Every line of the records below from the line with "Verdict before the" up to and including the line with "Tile pmix_1358 (needed" must be reproduced exactly, and no line outside that range.

SOURCE DATA Start Marker

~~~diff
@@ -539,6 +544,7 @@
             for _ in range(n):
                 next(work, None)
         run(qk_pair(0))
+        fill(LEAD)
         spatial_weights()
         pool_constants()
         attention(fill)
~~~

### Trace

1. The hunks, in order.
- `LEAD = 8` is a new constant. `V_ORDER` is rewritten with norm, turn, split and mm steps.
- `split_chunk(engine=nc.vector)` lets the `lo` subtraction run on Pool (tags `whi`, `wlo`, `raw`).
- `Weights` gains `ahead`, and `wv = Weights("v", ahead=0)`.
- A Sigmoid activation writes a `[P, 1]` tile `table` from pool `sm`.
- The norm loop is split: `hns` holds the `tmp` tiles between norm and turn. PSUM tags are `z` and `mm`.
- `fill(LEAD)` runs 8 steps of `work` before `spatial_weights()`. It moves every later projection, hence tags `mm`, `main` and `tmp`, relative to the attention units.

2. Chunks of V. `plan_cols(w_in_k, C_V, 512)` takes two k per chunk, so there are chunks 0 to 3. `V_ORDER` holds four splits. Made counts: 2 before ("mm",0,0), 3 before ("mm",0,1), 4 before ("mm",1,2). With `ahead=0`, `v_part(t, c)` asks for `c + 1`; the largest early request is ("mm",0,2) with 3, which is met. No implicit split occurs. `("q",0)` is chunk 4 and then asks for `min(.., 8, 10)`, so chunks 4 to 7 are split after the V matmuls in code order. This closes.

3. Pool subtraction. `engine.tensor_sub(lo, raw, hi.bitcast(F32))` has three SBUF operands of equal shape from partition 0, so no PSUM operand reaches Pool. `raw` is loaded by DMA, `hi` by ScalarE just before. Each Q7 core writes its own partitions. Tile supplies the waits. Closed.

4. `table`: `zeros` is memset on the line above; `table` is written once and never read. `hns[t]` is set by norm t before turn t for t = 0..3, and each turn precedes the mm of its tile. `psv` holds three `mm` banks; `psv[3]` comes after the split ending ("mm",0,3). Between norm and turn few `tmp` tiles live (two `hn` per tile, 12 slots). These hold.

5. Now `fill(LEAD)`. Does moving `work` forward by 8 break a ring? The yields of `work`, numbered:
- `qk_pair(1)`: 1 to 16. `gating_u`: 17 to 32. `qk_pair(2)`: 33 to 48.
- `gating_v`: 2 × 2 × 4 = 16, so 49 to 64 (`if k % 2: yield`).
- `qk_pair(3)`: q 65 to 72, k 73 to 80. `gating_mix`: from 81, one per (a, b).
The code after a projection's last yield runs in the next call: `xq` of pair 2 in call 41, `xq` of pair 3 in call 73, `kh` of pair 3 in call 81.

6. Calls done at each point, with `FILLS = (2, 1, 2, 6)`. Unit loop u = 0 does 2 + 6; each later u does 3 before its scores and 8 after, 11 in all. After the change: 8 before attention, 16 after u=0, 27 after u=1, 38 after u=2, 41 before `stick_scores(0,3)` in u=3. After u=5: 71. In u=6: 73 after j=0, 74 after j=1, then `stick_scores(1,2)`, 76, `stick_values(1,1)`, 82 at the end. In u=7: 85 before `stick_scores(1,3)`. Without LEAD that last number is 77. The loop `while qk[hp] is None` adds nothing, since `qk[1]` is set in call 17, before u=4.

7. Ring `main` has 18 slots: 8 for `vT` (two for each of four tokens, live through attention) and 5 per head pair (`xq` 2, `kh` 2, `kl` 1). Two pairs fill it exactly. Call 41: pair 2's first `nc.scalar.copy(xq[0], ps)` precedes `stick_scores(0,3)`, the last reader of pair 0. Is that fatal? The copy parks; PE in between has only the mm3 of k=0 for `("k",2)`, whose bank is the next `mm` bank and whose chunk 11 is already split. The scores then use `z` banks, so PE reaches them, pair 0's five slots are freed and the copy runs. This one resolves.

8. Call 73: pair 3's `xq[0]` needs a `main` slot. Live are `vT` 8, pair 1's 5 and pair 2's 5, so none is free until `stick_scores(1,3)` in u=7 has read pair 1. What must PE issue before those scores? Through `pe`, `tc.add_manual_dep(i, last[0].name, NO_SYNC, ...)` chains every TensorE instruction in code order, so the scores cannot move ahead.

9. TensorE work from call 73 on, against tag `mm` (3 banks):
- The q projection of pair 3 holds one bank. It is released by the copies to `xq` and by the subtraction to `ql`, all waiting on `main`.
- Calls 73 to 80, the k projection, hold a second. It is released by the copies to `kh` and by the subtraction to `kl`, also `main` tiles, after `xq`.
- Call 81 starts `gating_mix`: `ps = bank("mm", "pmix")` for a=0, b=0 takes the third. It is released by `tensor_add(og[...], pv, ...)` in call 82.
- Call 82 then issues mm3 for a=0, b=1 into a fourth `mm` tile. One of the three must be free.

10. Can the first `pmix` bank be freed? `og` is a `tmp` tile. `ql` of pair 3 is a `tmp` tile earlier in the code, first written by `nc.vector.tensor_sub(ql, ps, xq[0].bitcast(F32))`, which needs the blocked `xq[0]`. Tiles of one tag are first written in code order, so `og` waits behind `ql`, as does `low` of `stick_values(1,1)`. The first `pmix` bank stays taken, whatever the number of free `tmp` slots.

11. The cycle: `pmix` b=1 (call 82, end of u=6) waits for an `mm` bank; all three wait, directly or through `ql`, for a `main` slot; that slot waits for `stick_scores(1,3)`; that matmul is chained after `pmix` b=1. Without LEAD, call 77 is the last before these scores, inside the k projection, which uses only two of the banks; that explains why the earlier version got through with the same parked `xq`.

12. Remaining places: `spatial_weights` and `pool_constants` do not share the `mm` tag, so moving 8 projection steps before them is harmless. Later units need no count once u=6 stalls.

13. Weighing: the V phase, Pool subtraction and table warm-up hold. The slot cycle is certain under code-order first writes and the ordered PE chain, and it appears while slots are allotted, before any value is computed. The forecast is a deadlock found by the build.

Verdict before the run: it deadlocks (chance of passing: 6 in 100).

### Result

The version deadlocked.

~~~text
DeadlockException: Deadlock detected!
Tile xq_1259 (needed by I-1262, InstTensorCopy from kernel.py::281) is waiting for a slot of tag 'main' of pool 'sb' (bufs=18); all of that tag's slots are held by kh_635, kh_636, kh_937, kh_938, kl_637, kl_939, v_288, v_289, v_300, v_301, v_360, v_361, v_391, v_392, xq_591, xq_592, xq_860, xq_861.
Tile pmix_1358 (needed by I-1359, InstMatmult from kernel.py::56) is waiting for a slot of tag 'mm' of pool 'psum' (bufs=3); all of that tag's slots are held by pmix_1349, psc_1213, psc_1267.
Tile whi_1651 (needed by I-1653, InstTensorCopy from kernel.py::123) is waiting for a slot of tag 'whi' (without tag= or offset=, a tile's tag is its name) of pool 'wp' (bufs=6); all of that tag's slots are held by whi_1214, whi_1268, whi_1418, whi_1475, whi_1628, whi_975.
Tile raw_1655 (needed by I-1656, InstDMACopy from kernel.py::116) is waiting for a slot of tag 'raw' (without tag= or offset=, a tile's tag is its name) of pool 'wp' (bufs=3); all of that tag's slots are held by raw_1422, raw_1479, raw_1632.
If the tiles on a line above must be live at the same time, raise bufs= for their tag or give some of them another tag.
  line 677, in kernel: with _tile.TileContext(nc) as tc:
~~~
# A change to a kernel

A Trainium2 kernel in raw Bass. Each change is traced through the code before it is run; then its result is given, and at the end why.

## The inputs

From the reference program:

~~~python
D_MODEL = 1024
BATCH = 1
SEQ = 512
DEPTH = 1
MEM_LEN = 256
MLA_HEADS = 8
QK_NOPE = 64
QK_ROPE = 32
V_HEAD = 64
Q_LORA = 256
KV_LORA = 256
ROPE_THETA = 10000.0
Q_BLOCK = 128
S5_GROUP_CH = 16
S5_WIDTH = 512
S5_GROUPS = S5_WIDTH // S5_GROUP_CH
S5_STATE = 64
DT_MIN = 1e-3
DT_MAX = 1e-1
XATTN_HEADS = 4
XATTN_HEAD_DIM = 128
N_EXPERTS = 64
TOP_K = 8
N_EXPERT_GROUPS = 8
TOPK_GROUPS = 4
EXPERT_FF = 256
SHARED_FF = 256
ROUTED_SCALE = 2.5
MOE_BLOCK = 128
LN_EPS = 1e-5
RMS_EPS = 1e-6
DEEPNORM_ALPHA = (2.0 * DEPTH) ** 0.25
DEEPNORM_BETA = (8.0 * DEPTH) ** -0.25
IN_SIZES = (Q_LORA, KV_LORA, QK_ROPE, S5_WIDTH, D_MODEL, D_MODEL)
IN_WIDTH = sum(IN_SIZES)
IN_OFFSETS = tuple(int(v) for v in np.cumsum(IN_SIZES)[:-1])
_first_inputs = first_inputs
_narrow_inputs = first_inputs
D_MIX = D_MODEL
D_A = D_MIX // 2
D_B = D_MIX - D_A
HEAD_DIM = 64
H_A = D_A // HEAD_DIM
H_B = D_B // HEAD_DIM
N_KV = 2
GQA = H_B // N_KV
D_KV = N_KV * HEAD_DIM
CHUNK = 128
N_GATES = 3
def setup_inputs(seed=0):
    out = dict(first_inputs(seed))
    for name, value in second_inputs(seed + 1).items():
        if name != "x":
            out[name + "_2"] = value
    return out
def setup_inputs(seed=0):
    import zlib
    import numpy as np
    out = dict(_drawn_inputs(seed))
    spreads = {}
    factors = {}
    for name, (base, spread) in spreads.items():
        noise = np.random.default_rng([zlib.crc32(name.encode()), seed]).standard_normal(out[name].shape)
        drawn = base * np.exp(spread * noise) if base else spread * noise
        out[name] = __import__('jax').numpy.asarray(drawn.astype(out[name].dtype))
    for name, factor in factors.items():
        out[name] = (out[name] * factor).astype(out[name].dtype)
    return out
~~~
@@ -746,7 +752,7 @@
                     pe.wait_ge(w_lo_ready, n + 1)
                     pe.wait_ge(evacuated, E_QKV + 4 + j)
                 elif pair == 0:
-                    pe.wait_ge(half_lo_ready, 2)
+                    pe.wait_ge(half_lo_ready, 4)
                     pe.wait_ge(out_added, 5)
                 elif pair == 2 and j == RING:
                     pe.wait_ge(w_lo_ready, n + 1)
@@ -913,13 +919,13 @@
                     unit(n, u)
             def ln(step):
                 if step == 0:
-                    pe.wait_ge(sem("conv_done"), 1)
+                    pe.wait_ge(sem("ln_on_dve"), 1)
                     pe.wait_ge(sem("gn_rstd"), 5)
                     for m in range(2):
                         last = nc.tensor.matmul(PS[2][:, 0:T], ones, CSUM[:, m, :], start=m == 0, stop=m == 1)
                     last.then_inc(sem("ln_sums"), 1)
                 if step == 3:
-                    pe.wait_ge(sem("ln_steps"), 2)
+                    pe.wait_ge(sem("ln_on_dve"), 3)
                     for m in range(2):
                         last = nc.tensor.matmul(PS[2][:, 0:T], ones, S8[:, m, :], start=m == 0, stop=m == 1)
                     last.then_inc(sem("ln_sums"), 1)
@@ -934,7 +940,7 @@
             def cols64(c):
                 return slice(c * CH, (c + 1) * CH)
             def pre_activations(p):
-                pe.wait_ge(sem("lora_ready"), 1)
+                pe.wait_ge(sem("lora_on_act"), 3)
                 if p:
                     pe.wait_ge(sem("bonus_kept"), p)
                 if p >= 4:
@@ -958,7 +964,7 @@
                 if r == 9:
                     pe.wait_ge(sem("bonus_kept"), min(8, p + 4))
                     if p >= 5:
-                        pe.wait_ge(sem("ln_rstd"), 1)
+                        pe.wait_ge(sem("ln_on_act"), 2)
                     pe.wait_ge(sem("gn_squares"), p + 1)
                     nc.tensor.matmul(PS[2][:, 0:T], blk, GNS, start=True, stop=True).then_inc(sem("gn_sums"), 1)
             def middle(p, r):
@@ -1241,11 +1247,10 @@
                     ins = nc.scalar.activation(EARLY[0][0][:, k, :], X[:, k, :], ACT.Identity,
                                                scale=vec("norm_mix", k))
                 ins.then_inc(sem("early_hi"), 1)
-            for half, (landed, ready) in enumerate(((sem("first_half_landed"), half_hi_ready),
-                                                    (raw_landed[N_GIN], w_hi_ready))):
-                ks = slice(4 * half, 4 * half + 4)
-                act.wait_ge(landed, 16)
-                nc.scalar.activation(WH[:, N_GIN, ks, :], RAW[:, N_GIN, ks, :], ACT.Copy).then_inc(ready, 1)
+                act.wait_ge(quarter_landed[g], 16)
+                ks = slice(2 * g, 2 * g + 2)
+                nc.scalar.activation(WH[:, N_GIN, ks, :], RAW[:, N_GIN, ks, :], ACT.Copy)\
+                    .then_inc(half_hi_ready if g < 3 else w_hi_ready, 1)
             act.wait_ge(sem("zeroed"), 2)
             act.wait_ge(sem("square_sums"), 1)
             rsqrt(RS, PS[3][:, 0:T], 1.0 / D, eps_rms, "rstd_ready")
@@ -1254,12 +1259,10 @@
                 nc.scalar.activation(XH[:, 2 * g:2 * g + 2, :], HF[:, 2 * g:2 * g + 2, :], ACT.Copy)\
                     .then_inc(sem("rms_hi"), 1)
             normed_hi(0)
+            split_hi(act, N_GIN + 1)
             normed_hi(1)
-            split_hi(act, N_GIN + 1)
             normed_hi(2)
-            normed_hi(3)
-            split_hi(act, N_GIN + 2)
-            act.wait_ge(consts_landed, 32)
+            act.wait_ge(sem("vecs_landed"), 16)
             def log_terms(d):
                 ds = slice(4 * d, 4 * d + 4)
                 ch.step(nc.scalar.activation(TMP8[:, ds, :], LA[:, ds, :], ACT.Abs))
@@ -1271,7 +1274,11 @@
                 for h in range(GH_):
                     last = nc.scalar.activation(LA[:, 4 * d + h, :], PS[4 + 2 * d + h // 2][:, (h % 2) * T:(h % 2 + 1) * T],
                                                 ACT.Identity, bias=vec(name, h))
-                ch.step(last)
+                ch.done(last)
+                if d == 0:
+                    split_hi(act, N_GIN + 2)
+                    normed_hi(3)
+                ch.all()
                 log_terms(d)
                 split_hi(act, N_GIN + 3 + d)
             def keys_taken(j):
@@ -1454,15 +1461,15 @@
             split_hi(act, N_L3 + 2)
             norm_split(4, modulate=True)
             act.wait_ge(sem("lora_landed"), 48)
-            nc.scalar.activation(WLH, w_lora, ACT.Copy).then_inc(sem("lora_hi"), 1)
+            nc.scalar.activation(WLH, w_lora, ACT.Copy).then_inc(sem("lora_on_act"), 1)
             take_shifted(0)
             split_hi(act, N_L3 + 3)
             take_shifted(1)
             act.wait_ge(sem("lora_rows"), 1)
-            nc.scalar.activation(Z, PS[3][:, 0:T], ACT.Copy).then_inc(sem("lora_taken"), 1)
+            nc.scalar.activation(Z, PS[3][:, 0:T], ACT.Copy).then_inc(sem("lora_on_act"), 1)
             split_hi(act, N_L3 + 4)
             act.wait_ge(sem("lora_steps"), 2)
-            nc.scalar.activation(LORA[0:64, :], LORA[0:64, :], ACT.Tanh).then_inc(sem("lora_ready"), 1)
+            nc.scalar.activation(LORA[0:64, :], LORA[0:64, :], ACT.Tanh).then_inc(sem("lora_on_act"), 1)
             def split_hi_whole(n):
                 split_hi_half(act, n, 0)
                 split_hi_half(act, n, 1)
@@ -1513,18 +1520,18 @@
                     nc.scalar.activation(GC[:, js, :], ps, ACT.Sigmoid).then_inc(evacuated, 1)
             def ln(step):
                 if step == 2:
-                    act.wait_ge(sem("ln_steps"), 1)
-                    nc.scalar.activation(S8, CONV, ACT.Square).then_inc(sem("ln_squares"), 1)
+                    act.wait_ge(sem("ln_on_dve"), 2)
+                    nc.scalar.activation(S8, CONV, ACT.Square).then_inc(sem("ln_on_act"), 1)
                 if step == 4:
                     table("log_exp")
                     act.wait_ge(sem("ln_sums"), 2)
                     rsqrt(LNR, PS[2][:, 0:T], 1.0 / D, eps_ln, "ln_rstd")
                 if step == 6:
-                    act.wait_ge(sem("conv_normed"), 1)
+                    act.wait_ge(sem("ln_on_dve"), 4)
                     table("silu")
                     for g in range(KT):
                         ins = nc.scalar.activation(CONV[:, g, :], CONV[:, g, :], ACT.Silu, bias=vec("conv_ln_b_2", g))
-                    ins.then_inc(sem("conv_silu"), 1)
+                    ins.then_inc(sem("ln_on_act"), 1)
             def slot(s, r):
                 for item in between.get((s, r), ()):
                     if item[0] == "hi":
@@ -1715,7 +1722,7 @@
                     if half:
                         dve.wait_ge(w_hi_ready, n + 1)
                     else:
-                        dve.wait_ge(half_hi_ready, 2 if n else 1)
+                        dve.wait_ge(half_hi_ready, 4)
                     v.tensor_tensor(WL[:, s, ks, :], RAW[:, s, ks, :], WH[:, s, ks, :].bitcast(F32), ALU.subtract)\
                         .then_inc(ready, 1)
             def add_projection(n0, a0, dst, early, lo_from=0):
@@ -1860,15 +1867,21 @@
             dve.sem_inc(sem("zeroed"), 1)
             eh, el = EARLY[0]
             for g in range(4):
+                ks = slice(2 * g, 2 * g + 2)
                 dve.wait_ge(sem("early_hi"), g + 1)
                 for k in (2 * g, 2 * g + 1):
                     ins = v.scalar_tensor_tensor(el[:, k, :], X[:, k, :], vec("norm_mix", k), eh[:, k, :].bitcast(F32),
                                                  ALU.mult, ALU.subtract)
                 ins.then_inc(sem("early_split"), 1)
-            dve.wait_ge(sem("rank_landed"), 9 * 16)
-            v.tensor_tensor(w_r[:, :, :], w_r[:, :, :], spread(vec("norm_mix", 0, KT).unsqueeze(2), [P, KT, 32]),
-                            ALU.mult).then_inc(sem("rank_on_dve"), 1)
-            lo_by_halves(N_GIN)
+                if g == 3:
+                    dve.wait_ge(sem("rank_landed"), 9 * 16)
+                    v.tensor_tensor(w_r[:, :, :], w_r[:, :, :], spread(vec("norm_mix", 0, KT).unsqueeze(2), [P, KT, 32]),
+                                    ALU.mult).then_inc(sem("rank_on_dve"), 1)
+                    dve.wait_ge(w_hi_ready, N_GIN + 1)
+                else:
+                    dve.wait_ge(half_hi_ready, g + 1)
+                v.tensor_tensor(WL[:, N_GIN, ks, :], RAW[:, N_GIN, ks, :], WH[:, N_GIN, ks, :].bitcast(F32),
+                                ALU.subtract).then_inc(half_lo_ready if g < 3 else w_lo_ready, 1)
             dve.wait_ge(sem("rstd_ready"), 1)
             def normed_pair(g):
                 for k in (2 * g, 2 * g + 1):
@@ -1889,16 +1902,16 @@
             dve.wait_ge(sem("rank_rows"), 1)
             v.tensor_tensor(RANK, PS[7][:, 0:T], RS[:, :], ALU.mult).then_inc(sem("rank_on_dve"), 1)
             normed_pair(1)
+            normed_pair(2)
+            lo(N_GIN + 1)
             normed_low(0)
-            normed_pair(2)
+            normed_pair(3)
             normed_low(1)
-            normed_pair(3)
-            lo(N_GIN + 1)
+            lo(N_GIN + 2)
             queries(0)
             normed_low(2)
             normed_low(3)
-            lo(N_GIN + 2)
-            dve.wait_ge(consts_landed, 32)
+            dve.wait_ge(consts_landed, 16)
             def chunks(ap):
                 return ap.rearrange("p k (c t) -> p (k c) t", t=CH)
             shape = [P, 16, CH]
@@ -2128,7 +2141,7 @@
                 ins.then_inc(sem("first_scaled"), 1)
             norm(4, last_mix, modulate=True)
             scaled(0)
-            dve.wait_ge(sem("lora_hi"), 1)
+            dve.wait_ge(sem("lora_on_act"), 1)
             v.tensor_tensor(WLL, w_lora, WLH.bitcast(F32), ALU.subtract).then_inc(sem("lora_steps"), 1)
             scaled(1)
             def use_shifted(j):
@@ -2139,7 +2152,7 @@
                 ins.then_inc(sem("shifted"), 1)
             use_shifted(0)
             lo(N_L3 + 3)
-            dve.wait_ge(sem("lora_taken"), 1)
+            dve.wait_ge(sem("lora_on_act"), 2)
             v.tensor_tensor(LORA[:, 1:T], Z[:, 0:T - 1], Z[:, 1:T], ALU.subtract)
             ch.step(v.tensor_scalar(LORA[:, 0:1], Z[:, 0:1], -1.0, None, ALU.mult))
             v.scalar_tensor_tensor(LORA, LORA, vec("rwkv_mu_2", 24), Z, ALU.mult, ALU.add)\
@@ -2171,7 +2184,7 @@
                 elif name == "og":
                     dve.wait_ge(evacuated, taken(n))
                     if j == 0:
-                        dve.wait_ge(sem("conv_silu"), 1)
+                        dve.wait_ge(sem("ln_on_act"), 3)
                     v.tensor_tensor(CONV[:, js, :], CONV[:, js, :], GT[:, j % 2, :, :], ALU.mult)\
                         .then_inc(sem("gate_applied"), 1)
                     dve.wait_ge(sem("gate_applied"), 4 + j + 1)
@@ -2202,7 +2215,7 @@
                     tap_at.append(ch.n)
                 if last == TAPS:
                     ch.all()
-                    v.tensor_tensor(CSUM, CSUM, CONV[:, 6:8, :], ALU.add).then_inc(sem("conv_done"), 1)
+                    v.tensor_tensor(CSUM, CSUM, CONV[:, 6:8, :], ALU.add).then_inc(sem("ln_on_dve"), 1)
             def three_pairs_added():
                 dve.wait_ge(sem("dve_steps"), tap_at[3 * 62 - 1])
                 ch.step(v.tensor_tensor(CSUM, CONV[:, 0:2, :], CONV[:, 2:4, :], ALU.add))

SOURCE DATA End Marker

• _ANSWER TO THIS PROBLEM_:
Verdict before the run: it deadlocks (chance of passing: 6 in 100).

### Result

The version deadlocked.

~~~text
DeadlockException: Deadlock detected!
Tile xq_1259 (needed by I-1262, InstTensorCopy from kernel.py::281) is waiting for a slot of tag 'main' of pool 'sb' (bufs=18); all of that tag's slots are held by kh_635, kh_636, kh_937, kh_938, kl_637, kl_939, v_288, v_289, v_300, v_301, v_360, v_361, v_391, v_392, xq_591, xq_592, xq_860, xq_861.
Tile pmix_1358 (needed by I-1359, InstMatmult from kernel.py::56) is waiting for a slot of tag 'mm' of pool 'psum' (bufs=3); all of that tag's slots are held by pmix_1349, psc_1213, psc_1267.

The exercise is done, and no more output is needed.